Set out exactly, line by line, the stretch of data below that begins at the line containing "1. Hunks in order." and ends at the line containing "- PE, main path: the", with both ends kept.

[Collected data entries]
------------

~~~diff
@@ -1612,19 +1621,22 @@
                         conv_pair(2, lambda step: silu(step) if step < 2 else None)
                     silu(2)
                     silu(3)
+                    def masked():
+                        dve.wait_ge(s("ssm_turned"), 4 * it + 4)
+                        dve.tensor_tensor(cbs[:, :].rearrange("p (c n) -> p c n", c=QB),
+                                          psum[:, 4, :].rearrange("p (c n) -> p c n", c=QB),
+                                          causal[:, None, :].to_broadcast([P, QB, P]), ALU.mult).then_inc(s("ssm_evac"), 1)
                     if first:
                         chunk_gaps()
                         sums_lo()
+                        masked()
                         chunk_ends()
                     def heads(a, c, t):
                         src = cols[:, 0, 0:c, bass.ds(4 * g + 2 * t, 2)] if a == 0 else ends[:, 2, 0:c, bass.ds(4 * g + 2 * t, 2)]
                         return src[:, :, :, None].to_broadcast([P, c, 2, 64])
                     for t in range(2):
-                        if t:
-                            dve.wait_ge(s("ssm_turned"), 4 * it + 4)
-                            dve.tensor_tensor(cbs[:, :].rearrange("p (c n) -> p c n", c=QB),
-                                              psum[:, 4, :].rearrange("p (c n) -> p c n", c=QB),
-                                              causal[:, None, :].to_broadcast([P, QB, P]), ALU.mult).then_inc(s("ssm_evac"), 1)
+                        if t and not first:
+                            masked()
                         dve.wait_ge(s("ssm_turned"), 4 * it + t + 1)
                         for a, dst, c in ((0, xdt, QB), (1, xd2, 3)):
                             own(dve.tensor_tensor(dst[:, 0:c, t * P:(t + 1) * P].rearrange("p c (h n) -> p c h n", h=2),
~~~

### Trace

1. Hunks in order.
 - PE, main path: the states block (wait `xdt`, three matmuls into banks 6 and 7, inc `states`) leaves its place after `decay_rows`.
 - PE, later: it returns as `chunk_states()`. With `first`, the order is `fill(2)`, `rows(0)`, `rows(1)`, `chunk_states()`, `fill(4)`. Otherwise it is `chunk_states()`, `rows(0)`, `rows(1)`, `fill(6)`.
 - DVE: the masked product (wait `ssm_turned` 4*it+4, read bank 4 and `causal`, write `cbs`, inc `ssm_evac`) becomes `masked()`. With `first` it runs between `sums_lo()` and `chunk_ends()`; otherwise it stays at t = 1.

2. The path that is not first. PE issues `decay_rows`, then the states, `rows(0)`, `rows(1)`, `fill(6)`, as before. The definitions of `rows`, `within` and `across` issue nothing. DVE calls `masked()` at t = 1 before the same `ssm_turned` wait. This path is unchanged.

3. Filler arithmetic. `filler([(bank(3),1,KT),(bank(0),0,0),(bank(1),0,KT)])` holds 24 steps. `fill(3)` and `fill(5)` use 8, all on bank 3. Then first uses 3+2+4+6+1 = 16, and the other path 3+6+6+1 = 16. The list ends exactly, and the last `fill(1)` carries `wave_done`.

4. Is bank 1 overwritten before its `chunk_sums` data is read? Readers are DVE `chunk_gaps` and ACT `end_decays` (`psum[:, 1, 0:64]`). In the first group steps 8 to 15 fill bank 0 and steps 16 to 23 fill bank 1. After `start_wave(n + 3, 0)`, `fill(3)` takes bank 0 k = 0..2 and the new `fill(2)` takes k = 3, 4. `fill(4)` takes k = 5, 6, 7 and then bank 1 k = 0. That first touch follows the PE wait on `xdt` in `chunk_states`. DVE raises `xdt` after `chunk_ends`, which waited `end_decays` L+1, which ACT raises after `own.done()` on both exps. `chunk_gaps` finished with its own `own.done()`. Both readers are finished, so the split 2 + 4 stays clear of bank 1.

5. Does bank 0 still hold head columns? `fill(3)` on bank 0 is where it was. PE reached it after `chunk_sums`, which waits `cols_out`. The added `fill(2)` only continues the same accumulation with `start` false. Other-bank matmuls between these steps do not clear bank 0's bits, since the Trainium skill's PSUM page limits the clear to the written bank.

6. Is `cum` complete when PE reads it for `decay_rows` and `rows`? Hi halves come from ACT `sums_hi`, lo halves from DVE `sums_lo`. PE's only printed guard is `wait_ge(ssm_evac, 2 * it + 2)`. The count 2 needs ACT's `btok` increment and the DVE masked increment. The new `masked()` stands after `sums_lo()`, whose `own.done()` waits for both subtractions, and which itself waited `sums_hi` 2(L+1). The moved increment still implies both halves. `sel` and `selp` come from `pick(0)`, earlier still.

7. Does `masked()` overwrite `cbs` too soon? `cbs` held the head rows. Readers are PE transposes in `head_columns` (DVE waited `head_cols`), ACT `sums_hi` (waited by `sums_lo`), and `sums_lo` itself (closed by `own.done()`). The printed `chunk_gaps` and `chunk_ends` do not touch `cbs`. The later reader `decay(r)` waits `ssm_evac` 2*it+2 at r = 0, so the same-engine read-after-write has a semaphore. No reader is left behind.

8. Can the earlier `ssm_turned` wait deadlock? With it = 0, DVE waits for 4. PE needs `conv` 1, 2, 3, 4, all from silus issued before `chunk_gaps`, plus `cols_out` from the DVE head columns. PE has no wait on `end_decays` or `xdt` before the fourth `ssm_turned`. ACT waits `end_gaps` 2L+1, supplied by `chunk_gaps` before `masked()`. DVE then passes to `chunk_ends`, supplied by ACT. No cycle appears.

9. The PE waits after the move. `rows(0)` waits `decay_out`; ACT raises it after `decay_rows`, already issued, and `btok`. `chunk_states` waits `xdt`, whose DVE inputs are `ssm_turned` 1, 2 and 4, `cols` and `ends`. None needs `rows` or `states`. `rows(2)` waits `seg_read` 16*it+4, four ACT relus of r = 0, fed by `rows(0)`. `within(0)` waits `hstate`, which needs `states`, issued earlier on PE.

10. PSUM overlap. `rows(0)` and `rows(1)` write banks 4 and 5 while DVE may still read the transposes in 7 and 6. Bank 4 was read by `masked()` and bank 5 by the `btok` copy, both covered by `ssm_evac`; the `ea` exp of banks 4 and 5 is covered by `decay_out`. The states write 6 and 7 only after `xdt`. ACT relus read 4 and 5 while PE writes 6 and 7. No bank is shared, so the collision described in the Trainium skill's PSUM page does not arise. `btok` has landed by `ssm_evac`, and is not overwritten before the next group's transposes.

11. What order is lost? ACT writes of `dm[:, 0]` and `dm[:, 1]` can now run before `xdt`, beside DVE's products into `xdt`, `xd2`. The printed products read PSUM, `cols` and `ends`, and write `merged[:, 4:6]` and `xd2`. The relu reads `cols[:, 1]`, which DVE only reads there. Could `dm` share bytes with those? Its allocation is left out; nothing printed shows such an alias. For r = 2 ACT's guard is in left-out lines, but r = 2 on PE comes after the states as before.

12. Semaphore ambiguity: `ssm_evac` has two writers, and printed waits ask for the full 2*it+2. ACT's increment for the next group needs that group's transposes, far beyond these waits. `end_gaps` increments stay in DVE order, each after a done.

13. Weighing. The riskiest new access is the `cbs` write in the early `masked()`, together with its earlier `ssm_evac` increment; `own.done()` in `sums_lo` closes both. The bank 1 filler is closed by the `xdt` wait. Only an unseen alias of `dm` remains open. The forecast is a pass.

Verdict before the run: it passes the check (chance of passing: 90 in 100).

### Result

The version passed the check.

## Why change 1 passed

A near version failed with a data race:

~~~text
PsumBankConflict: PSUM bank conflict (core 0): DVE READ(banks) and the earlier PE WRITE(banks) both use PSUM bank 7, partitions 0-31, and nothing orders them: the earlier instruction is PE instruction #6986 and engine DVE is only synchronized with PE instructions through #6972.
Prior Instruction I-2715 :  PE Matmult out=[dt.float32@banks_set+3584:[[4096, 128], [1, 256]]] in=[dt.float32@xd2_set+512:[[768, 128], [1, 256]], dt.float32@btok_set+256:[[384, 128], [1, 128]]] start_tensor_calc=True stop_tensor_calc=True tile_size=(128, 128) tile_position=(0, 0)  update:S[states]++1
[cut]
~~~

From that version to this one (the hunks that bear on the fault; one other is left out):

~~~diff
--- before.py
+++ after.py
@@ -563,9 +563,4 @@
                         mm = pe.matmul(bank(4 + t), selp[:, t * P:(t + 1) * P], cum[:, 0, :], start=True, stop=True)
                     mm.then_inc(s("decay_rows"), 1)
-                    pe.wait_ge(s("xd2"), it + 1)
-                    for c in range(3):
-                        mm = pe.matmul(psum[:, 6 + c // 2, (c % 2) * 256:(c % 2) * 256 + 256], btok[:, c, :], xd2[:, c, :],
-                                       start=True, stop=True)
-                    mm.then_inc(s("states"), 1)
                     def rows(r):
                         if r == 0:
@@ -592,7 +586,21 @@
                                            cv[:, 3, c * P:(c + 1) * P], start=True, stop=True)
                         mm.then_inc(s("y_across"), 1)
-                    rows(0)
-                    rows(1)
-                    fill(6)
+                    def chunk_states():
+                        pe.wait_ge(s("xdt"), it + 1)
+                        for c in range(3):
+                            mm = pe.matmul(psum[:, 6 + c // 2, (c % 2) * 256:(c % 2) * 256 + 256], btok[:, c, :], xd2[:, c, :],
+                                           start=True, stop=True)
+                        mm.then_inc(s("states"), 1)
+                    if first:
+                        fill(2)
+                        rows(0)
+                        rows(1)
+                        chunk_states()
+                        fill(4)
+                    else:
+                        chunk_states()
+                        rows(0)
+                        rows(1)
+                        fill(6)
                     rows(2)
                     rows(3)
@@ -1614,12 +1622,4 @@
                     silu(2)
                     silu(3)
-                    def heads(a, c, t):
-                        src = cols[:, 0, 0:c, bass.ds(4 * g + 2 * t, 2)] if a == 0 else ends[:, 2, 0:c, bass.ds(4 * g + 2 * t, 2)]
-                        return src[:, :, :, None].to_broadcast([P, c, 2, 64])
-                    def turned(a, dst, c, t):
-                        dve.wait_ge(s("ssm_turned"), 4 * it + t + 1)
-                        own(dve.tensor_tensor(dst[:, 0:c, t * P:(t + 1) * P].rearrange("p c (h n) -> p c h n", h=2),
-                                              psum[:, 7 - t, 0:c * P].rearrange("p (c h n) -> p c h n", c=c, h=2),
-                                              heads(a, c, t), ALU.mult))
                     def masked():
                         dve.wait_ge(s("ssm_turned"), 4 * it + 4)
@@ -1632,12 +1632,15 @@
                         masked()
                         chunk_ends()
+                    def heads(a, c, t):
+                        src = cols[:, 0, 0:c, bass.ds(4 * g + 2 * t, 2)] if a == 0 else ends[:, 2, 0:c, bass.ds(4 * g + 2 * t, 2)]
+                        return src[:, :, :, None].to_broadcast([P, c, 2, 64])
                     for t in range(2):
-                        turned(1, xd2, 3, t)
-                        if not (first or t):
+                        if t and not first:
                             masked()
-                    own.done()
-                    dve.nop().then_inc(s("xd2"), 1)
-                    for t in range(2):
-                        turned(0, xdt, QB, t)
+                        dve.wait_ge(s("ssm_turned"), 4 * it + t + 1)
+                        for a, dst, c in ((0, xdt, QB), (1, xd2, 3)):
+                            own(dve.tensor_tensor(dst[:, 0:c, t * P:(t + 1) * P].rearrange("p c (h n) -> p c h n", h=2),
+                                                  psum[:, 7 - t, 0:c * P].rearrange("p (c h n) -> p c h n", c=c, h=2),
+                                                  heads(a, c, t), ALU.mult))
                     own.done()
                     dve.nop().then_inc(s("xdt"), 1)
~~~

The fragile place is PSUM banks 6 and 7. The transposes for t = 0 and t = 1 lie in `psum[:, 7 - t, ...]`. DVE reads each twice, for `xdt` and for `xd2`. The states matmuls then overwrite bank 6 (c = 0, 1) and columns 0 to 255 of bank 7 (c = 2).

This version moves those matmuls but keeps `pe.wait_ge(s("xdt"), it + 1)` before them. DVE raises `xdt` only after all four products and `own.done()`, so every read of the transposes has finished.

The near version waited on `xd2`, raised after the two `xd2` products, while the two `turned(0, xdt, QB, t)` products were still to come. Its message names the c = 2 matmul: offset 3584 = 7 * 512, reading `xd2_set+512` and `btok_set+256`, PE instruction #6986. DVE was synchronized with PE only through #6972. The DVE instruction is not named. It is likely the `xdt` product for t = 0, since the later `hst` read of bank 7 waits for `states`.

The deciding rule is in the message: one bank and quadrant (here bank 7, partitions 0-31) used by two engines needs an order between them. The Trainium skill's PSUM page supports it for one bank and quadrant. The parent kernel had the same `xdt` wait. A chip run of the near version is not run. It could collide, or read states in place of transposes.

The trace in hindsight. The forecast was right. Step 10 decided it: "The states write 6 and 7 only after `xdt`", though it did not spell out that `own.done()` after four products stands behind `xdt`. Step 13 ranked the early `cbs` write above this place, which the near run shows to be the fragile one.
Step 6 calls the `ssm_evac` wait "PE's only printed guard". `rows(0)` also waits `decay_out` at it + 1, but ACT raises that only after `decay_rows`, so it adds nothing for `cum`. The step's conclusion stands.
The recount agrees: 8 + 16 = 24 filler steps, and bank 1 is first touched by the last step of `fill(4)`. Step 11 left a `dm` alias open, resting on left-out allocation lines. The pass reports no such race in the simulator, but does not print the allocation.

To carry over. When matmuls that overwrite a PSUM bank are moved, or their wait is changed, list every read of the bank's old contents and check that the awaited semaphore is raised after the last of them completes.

------------

(WORKED SOLUTION):
1. Hunks in order.
 - PE, main path: the states block (wait `xdt`, three matmuls into banks 6 and 7, inc `states`) leaves its place after `decay_rows`.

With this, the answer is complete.